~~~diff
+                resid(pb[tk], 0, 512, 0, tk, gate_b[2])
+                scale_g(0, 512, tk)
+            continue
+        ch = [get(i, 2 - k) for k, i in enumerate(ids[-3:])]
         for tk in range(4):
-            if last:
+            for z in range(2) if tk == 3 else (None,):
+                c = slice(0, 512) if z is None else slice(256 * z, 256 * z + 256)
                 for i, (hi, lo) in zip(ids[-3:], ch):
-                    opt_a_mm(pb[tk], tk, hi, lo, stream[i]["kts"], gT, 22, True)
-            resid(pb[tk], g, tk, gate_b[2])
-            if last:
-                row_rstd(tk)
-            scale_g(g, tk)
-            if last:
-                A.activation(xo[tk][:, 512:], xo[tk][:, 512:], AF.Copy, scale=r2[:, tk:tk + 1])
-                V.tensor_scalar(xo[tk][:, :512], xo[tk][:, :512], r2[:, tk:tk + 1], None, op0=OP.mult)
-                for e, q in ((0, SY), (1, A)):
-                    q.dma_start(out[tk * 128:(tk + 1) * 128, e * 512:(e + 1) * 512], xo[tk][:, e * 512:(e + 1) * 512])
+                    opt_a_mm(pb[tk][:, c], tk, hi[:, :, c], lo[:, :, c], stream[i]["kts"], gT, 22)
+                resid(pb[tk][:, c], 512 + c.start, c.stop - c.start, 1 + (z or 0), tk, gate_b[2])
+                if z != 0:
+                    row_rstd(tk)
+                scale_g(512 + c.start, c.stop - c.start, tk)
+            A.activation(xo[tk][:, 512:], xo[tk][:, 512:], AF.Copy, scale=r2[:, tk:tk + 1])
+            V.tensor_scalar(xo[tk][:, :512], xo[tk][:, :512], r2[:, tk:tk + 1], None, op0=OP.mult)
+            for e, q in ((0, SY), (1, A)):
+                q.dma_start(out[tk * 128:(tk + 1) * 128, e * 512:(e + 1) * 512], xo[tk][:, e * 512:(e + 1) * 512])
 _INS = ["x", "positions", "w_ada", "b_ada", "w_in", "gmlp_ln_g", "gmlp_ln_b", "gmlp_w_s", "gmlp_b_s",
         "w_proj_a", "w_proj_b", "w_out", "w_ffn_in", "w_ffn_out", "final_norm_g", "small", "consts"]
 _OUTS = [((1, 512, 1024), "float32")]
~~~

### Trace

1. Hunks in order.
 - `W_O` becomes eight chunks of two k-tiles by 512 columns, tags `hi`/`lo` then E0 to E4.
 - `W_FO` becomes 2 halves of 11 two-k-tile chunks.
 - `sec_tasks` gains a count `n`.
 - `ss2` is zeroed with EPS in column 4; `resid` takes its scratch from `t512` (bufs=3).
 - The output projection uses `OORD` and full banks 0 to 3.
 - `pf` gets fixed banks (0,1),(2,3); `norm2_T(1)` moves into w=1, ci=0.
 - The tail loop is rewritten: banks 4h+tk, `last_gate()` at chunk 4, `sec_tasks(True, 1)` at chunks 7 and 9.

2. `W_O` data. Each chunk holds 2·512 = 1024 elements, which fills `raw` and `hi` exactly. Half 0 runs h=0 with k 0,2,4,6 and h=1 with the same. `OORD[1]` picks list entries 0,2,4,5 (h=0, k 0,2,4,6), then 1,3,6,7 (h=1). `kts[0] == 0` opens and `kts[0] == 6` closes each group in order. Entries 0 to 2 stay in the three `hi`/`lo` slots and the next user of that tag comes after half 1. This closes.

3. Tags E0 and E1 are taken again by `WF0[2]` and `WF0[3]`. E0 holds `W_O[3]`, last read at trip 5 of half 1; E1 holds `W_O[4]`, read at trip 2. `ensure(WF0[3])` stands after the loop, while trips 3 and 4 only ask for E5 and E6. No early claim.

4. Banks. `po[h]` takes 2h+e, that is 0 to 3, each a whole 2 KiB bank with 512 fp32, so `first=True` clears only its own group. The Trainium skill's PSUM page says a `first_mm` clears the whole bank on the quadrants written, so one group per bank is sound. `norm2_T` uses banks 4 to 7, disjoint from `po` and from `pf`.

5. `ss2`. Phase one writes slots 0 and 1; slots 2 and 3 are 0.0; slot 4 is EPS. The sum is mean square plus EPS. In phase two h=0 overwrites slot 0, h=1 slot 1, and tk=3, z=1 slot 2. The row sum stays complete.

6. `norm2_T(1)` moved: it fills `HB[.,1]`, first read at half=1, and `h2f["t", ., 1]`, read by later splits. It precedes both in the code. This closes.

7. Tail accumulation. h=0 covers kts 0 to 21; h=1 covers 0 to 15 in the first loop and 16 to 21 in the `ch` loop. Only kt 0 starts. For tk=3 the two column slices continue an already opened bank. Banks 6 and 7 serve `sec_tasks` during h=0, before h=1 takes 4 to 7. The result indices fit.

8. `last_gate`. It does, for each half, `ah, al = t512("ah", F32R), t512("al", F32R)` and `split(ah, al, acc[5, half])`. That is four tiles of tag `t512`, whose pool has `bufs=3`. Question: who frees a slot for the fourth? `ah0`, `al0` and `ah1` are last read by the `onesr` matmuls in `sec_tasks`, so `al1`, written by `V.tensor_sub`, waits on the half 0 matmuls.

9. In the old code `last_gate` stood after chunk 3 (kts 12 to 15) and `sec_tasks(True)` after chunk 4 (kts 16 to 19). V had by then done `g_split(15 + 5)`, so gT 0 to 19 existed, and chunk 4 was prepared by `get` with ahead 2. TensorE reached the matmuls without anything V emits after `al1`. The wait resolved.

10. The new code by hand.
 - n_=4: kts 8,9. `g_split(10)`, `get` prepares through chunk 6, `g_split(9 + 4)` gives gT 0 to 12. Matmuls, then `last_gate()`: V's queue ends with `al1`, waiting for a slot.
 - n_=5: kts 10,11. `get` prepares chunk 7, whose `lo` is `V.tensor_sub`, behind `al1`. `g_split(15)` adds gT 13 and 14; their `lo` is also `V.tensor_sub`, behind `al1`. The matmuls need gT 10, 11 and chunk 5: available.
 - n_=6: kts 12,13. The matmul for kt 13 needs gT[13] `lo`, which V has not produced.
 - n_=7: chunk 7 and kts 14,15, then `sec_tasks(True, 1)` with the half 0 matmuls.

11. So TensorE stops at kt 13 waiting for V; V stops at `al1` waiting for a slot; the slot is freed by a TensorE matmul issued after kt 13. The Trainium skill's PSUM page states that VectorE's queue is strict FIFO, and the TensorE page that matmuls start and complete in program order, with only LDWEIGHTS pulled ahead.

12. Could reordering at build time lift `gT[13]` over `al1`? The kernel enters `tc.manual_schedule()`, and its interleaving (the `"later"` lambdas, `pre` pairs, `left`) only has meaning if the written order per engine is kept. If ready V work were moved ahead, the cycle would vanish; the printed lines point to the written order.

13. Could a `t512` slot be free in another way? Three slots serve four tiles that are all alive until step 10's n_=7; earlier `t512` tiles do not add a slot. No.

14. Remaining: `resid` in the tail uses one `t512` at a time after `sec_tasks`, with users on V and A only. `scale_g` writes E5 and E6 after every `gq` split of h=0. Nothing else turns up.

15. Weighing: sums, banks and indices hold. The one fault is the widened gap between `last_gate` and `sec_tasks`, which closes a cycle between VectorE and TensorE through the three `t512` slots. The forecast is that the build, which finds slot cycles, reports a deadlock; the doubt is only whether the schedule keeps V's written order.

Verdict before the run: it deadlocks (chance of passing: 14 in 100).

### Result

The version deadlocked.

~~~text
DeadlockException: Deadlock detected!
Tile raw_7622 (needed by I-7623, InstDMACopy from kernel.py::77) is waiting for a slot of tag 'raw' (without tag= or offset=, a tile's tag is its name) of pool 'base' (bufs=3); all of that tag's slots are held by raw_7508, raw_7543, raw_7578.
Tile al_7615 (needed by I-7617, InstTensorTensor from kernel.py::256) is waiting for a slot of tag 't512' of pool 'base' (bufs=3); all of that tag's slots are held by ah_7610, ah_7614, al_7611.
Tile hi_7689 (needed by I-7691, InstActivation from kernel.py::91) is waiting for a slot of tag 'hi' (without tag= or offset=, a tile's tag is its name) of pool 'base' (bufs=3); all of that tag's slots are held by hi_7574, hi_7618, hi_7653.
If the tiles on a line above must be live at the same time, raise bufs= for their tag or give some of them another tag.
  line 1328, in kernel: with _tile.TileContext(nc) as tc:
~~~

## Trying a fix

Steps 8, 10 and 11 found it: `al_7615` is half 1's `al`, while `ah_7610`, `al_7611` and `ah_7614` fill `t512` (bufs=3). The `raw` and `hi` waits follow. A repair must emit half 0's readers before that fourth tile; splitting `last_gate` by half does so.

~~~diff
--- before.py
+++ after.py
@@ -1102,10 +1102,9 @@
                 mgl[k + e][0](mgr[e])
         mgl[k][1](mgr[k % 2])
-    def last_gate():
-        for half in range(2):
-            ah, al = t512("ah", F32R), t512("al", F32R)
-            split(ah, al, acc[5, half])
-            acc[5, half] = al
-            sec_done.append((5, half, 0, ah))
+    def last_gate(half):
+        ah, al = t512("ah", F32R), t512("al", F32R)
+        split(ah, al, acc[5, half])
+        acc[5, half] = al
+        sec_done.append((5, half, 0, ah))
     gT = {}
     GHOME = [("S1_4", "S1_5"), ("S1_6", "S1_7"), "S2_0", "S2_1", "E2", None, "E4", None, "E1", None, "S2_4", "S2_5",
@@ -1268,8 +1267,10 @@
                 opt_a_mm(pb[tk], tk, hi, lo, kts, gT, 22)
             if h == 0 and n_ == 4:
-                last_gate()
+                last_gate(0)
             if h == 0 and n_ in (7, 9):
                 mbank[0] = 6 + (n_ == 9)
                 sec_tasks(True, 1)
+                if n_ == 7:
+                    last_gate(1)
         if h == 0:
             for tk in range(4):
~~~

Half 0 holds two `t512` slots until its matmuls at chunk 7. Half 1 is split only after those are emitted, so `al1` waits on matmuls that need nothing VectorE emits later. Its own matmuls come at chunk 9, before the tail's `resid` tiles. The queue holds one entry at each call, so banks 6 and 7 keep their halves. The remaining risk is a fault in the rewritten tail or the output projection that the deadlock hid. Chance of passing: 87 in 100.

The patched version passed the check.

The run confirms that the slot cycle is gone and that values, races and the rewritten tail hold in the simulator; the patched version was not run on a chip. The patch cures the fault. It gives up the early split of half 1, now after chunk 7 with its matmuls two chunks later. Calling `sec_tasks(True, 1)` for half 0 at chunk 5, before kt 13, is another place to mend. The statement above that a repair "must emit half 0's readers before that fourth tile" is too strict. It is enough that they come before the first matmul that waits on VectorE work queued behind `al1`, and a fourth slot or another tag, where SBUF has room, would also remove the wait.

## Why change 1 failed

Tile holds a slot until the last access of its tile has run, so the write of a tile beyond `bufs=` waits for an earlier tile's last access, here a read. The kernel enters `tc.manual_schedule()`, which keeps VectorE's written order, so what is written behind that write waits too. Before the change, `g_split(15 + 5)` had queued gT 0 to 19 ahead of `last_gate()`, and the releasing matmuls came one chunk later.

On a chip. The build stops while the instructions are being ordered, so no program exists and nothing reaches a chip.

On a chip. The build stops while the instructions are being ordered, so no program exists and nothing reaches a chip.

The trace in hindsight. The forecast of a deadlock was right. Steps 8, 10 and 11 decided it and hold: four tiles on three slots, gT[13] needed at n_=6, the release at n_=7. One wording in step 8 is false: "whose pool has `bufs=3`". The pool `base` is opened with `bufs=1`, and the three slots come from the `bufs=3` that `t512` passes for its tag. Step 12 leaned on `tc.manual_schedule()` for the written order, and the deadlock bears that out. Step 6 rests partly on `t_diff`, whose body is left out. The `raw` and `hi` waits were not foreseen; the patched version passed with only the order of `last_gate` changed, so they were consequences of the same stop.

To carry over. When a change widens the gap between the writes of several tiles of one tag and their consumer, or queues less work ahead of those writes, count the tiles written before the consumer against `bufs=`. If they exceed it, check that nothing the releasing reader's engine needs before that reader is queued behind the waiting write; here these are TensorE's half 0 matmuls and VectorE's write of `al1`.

▬▬▬

# TASK DETAILS
Show every line of the material that includes the string "through".

# RESULT
 - n_=4: kts 8,9. `g_split(10)`, `get` prepares through chunk 6, `g_split(9 + 4)` gives gT 0 to 12. Matmuls, then `last_gate()`: V's queue ends with `al1`, waiting for a slot.
15. Weighing: sums, banks and indices hold. The one fault is the widened gap between `last_gate` and `sec_tasks`, which closes a cycle between VectorE and TensorE through the three `t512` slots. The forecast is that the build, which finds slot cycles, reports a deadlock; the doubt is only whether the schedule keeps V's written order.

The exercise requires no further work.